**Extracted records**
------------------------------------------------------------

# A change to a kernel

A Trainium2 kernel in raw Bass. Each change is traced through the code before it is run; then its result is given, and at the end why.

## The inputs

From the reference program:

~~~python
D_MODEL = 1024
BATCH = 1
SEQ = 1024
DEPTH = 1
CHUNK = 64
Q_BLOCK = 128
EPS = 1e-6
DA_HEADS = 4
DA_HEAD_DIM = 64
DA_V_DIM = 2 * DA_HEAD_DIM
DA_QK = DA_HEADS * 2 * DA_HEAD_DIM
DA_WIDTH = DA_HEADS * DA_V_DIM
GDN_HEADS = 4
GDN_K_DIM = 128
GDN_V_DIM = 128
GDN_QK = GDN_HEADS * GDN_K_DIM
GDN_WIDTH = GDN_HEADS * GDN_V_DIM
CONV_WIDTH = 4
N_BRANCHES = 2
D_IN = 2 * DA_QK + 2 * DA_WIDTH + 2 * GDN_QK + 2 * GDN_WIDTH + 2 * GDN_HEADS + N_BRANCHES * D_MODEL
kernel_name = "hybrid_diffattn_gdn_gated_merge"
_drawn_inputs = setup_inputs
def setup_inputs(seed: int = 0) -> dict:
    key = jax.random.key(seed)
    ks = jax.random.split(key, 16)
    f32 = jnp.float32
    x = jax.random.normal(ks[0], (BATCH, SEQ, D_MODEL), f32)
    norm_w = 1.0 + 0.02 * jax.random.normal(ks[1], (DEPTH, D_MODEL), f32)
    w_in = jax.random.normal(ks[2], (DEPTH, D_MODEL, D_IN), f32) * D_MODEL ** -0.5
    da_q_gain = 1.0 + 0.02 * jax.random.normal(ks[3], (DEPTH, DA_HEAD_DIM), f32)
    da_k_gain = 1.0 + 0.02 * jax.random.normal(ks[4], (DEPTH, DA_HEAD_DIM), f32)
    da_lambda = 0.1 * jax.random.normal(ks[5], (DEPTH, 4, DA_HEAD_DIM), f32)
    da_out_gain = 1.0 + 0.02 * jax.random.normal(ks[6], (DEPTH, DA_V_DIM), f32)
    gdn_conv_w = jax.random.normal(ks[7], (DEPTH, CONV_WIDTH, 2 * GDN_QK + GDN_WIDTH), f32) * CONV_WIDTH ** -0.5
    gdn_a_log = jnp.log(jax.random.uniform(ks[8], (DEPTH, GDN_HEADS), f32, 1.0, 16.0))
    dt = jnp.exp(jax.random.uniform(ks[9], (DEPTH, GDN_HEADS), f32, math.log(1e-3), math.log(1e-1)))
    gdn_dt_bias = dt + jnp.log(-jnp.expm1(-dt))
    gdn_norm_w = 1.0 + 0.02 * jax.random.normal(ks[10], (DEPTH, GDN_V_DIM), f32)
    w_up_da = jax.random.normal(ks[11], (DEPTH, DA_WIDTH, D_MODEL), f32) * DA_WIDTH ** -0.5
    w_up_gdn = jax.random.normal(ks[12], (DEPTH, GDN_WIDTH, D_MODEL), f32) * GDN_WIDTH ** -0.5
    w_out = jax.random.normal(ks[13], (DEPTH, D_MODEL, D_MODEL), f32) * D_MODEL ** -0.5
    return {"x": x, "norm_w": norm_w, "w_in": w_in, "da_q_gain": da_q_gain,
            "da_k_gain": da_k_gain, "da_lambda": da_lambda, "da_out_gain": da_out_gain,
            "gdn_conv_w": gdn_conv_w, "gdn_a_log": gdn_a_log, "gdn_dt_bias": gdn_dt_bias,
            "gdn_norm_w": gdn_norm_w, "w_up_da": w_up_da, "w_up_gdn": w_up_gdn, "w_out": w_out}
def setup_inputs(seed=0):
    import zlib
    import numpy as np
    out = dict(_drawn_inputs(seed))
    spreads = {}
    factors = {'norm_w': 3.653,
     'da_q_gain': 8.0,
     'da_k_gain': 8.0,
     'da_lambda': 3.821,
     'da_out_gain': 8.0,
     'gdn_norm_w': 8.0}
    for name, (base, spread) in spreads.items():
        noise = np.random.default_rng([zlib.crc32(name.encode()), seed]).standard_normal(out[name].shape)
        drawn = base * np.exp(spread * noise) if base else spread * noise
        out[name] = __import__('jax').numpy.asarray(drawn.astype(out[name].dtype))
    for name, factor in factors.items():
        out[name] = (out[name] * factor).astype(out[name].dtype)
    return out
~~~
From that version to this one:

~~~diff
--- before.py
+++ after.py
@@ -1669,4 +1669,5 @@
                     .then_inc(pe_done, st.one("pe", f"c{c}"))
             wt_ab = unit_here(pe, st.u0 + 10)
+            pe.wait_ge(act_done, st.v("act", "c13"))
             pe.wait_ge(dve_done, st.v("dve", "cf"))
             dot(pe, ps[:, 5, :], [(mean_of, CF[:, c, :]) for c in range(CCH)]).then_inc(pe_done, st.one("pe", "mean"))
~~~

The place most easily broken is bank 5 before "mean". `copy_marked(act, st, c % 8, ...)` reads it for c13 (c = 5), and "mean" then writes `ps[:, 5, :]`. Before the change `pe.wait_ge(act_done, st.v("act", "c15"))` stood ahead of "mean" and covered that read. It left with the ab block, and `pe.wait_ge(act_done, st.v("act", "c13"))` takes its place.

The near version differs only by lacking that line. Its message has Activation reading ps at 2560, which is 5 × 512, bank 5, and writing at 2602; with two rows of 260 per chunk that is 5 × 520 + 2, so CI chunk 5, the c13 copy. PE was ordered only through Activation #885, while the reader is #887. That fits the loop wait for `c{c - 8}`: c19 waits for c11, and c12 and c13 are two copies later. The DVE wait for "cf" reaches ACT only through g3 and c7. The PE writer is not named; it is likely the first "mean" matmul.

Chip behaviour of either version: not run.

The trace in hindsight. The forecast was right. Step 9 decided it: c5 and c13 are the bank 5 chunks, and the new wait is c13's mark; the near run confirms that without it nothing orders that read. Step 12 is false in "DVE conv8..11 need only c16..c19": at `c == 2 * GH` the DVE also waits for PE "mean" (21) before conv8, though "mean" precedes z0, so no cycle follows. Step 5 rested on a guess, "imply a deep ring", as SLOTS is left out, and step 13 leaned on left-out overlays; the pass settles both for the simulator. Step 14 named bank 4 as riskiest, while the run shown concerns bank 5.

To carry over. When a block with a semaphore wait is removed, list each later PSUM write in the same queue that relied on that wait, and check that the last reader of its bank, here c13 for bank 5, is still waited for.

------------------------------------------------------------

Copy every line above exactly.

**ANSWER BOX**
# A change to a kernel

A Trainium2 kernel in raw Bass. Each change is traced through the code before it is run; then its result is given, and at the end why.

## The inputs

From the reference program:

~~~python
D_MODEL = 1024
BATCH = 1
SEQ = 1024
DEPTH = 1
CHUNK = 64
Q_BLOCK = 128
EPS = 1e-6
DA_HEADS = 4
DA_HEAD_DIM = 64
DA_V_DIM = 2 * DA_HEAD_DIM
DA_QK = DA_HEADS * 2 * DA_HEAD_DIM
DA_WIDTH = DA_HEADS * DA_V_DIM
GDN_HEADS = 4
GDN_K_DIM = 128
GDN_V_DIM = 128
GDN_QK = GDN_HEADS * GDN_K_DIM
GDN_WIDTH = GDN_HEADS * GDN_V_DIM
CONV_WIDTH = 4
N_BRANCHES = 2
D_IN = 2 * DA_QK + 2 * DA_WIDTH + 2 * GDN_QK + 2 * GDN_WIDTH + 2 * GDN_HEADS + N_BRANCHES * D_MODEL
kernel_name = "hybrid_diffattn_gdn_gated_merge"
_drawn_inputs = setup_inputs
def setup_inputs(seed: int = 0) -> dict:
    key = jax.random.key(seed)
    ks = jax.random.split(key, 16)
    f32 = jnp.float32
    x = jax.random.normal(ks[0], (BATCH, SEQ, D_MODEL), f32)
    norm_w = 1.0 + 0.02 * jax.random.normal(ks[1], (DEPTH, D_MODEL), f32)
    w_in = jax.random.normal(ks[2], (DEPTH, D_MODEL, D_IN), f32) * D_MODEL ** -0.5
    da_q_gain = 1.0 + 0.02 * jax.random.normal(ks[3], (DEPTH, DA_HEAD_DIM), f32)
    da_k_gain = 1.0 + 0.02 * jax.random.normal(ks[4], (DEPTH, DA_HEAD_DIM), f32)
    da_lambda = 0.1 * jax.random.normal(ks[5], (DEPTH, 4, DA_HEAD_DIM), f32)
    da_out_gain = 1.0 + 0.02 * jax.random.normal(ks[6], (DEPTH, DA_V_DIM), f32)
    gdn_conv_w = jax.random.normal(ks[7], (DEPTH, CONV_WIDTH, 2 * GDN_QK + GDN_WIDTH), f32) * CONV_WIDTH ** -0.5
    gdn_a_log = jnp.log(jax.random.uniform(ks[8], (DEPTH, GDN_HEADS), f32, 1.0, 16.0))
    dt = jnp.exp(jax.random.uniform(ks[9], (DEPTH, GDN_HEADS), f32, math.log(1e-3), math.log(1e-1)))
    gdn_dt_bias = dt + jnp.log(-jnp.expm1(-dt))
    gdn_norm_w = 1.0 + 0.02 * jax.random.normal(ks[10], (DEPTH, GDN_V_DIM), f32)
    w_up_da = jax.random.normal(ks[11], (DEPTH, DA_WIDTH, D_MODEL), f32) * DA_WIDTH ** -0.5
    w_up_gdn = jax.random.normal(ks[12], (DEPTH, GDN_WIDTH, D_MODEL), f32) * GDN_WIDTH ** -0.5
    w_out = jax.random.normal(ks[13], (DEPTH, D_MODEL, D_MODEL), f32) * D_MODEL ** -0.5
    return {"x": x, "norm_w": norm_w, "w_in": w_in, "da_q_gain": da_q_gain,
            "da_k_gain": da_k_gain, "da_lambda": da_lambda, "da_out_gain": da_out_gain,
            "gdn_conv_w": gdn_conv_w, "gdn_a_log": gdn_a_log, "gdn_dt_bias": gdn_dt_bias,
            "gdn_norm_w": gdn_norm_w, "w_up_da": w_up_da, "w_up_gdn": w_up_gdn, "w_out": w_out}
def setup_inputs(seed=0):
    import zlib
    import numpy as np
    out = dict(_drawn_inputs(seed))
    spreads = {}
    factors = {'norm_w': 3.653,
     'da_q_gain': 8.0,
     'da_k_gain': 8.0,
     'da_lambda': 3.821,
     'da_out_gain': 8.0,
     'gdn_norm_w': 8.0}
    for name, (base, spread) in spreads.items():
        noise = np.random.default_rng([zlib.crc32(name.encode()), seed]).standard_normal(out[name].shape)
        drawn = base * np.exp(spread * noise) if base else spread * noise
        out[name] = __import__('jax').numpy.asarray(drawn.astype(out[name].dtype))
    for name, factor in factors.items():
        out[name] = (out[name] * factor).astype(out[name].dtype)
    return out
~~~
From that version to this one:

~~~diff
--- before.py
+++ after.py
@@ -1669,4 +1669,5 @@
                     .then_inc(pe_done, st.one("pe", f"c{c}"))
             wt_ab = unit_here(pe, st.u0 + 10)
+            pe.wait_ge(act_done, st.v("act", "c13"))
             pe.wait_ge(dve_done, st.v("dve", "cf"))
             dot(pe, ps[:, 5, :], [(mean_of, CF[:, c, :]) for c in range(CCH)]).then_inc(pe_done, st.one("pe", "mean"))
~~~

The place most easily broken is bank 5 before "mean". `copy_marked(act, st, c % 8, ...)` reads it for c13 (c = 5), and "mean" then writes `ps[:, 5, :]`. Before the change `pe.wait_ge(act_done, st.v("act", "c15"))` stood ahead of "mean" and covered that read. It left with the ab block, and `pe.wait_ge(act_done, st.v("act", "c13"))` takes its place.

The near version differs only by lacking that line. Its message has Activation reading ps at 2560, which is 5 × 512, bank 5, and writing at 2602; with two rows of 260 per chunk that is 5 × 520 + 2, so CI chunk 5, the c13 copy. PE was ordered only through Activation #885, while the reader is #887. That fits the loop wait for `c{c - 8}`: c19 waits for c11, and c12 and c13 are two copies later. The DVE wait for "cf" reaches ACT only through g3 and c7. The PE writer is not named; it is likely the first "mean" matmul.

Chip behaviour of either version: not run.

The trace in hindsight. The forecast was right. Step 9 decided it: c5 and c13 are the bank 5 chunks, and the new wait is c13's mark; the near run confirms that without it nothing orders that read. Step 12 is false in "DVE conv8..11 need only c16..c19": at `c == 2 * GH` the DVE also waits for PE "mean" (21) before conv8, though "mean" precedes z0, so no cycle follows. Step 5 rested on a guess, "imply a deep ring", as SLOTS is left out, and step 13 leaned on left-out overlays; the pass settles both for the simulator. Step 14 named bank 4 as riskiest, while the run shown concerns bank 5.

To carry over. When a block with a semaphore wait is removed, list each later PSUM write in the same queue that relied on that wait, and check that the last reader of its bank, here c13 for bank 5, is still waited for.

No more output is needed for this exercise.